-- Task prompt --
Among the entries, find the lines with the string "factors" and report them.

--- Data for processing ---

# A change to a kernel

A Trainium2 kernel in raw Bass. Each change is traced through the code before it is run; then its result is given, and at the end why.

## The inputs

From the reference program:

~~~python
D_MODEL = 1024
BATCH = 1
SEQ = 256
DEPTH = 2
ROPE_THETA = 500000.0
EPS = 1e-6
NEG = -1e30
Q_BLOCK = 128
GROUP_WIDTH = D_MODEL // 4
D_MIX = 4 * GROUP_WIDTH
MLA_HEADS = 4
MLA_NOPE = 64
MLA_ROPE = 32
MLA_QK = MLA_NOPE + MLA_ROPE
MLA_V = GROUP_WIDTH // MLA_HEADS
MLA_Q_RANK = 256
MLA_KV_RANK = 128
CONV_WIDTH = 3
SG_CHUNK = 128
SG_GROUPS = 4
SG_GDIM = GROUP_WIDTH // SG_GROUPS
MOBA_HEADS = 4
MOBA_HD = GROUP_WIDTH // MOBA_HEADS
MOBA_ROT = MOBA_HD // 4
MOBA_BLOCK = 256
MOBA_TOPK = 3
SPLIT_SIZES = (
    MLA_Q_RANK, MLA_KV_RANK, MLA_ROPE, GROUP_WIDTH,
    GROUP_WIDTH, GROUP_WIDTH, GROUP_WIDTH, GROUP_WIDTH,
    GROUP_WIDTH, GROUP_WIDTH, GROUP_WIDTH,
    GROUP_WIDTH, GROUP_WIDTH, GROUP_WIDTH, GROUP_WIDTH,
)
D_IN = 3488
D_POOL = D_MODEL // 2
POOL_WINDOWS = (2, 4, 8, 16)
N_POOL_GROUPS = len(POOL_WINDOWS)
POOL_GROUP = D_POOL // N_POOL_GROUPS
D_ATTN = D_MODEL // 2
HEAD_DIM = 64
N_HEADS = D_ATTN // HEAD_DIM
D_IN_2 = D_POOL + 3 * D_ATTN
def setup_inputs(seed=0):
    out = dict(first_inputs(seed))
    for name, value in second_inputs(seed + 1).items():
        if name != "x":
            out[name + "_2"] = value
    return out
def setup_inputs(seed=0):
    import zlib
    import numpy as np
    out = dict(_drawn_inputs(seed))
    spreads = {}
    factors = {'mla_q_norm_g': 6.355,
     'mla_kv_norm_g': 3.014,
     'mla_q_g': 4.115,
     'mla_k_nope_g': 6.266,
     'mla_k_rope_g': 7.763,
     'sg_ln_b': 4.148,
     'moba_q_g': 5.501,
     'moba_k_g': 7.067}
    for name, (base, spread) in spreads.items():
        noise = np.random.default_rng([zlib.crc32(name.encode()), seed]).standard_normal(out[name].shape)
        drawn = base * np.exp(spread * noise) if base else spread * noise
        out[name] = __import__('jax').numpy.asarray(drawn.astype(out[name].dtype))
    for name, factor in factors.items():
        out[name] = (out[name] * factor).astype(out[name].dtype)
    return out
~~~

---

-- Response to the task --
    factors = {'mla_q_norm_g': 6.355,
    for name, factor in factors.items():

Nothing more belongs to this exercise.